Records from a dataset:
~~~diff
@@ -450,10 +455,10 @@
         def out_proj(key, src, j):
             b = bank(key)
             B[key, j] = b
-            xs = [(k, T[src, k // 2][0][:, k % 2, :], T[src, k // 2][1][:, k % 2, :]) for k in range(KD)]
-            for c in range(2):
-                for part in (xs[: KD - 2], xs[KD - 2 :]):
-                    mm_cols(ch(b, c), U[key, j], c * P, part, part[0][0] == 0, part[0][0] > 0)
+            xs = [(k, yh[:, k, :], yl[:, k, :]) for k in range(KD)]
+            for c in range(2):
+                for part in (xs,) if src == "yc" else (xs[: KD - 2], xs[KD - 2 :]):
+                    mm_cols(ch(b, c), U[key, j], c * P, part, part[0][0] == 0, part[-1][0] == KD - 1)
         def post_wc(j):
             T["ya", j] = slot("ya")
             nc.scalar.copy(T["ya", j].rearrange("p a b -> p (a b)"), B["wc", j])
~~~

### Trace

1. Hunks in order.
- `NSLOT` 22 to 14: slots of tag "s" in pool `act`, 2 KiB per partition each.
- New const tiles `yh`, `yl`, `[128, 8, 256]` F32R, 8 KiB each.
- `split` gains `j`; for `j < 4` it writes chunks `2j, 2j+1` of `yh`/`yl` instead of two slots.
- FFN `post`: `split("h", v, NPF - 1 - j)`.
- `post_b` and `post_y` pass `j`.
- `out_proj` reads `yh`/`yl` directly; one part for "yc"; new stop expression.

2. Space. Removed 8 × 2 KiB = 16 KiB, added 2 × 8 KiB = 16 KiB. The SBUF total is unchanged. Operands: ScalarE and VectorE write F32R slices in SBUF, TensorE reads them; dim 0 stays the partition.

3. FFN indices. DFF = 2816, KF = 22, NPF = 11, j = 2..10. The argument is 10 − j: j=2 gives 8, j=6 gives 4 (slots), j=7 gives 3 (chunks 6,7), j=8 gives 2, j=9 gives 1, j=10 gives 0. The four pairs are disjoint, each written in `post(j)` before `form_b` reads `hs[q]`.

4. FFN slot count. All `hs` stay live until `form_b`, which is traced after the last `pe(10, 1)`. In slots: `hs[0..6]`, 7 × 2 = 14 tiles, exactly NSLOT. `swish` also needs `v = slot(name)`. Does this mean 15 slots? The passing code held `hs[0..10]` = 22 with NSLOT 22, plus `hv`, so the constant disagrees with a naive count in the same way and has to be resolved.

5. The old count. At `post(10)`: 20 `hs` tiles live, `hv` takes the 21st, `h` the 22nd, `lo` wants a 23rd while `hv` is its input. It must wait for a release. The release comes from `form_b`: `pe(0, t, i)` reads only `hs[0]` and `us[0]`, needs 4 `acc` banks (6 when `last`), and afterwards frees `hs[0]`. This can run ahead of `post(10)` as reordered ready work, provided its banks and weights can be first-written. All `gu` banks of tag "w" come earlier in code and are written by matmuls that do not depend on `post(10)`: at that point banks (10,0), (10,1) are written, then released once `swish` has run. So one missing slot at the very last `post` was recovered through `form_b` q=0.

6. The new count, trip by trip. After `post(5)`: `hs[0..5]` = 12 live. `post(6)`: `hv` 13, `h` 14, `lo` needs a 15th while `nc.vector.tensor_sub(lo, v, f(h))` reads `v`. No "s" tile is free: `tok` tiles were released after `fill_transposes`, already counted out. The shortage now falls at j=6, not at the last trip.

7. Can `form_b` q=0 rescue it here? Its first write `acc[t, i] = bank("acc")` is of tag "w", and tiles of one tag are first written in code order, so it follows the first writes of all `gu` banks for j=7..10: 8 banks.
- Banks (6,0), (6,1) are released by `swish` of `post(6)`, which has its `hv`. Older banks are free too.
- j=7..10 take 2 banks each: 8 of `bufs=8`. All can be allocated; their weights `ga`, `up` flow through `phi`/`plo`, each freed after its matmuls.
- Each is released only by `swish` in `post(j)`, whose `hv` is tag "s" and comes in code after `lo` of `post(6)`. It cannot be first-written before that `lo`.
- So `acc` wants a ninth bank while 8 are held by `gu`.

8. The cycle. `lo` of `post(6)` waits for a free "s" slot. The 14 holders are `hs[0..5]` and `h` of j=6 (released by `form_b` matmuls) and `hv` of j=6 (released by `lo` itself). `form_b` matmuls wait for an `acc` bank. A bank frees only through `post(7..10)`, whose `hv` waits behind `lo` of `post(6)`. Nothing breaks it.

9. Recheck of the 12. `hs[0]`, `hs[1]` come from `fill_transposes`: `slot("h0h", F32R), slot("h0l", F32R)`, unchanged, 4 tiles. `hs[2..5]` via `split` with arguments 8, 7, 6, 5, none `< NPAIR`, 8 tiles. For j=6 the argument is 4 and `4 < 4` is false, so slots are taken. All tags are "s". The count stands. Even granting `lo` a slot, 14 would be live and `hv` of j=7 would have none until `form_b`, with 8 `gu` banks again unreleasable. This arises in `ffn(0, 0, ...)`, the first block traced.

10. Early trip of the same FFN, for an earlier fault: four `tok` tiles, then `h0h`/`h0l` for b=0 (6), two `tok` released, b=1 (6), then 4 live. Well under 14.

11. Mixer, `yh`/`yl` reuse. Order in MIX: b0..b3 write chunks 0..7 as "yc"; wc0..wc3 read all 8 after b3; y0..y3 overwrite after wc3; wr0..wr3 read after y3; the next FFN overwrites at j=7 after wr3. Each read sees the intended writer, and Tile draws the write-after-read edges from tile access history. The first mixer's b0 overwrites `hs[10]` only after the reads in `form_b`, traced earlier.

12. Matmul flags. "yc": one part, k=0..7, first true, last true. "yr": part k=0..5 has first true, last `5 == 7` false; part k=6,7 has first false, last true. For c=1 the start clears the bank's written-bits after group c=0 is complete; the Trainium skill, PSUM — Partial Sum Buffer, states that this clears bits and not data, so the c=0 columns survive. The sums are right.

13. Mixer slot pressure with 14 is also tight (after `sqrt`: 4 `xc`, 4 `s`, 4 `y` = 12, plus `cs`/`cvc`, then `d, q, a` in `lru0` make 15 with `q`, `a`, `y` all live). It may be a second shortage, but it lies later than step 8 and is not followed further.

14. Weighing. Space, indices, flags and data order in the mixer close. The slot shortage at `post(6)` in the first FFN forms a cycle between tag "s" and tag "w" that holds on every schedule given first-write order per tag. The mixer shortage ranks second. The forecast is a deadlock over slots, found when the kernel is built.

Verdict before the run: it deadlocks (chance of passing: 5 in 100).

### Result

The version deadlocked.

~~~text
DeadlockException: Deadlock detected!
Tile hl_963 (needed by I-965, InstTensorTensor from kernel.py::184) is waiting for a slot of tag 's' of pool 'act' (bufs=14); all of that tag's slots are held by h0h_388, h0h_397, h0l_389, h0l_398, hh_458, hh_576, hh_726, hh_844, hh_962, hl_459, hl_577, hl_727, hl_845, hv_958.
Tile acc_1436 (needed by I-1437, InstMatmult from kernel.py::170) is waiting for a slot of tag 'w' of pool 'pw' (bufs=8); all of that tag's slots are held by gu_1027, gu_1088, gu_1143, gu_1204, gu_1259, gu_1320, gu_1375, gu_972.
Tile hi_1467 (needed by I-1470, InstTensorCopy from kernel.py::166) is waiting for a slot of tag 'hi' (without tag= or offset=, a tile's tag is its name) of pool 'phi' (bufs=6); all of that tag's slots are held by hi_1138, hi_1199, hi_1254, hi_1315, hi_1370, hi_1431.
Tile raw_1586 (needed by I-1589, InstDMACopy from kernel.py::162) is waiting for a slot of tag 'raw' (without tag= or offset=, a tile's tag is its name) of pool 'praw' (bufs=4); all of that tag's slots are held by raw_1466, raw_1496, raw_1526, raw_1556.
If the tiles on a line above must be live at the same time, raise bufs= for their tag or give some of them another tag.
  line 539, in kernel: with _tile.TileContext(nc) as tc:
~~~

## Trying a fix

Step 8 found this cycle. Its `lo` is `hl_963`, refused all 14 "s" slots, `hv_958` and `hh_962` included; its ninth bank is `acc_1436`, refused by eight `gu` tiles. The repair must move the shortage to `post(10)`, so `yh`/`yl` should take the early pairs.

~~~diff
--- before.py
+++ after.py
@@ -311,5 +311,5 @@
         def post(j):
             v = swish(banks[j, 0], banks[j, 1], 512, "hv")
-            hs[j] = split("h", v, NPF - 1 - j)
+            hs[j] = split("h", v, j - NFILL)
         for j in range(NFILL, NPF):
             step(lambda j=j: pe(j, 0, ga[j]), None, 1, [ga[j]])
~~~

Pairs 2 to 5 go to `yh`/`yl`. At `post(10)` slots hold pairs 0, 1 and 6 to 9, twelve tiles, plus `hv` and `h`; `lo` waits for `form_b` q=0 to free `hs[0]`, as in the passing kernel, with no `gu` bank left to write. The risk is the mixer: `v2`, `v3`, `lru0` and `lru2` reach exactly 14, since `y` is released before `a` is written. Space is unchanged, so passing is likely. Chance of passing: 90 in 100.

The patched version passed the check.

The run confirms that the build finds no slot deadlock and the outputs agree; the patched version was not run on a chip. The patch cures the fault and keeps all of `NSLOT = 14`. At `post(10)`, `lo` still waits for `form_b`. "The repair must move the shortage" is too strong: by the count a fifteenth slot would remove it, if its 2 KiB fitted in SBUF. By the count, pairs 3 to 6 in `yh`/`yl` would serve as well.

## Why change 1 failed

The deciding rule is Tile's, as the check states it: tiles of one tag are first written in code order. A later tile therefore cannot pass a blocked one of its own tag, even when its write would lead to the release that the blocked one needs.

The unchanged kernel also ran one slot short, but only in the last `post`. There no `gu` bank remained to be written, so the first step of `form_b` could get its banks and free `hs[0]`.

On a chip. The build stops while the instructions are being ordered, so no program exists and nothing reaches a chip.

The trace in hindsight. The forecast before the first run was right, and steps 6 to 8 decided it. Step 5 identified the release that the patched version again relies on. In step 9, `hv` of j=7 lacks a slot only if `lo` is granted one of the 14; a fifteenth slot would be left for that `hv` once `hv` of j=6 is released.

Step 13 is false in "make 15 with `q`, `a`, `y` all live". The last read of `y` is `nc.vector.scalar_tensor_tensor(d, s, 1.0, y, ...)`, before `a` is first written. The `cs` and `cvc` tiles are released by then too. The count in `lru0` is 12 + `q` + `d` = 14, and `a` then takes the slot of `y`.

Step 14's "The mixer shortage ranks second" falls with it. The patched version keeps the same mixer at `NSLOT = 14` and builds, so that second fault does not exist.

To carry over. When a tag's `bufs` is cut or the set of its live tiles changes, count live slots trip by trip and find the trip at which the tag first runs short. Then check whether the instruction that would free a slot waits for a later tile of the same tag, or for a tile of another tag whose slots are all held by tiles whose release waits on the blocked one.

# Problem statement
Of all the entries above, repeat only the lines from the line that has "Tile raw_1586 (needed" to the line that has "line 539, in", both lines included, exactly.

# Solution to the exercise
Tile raw_1586 (needed by I-1589, InstDMACopy from kernel.py::162) is waiting for a slot of tag 'raw' (without tag= or offset=, a tile's tag is its name) of pool 'praw' (bufs=4); all of that tag's slots are held by raw_1466, raw_1496, raw_1526, raw_1556.
If the tiles on a line above must be live at the same time, raise bufs= for their tag or give some of them another tag.
  line 539, in kernel: with _tile.TileContext(nc) as tc:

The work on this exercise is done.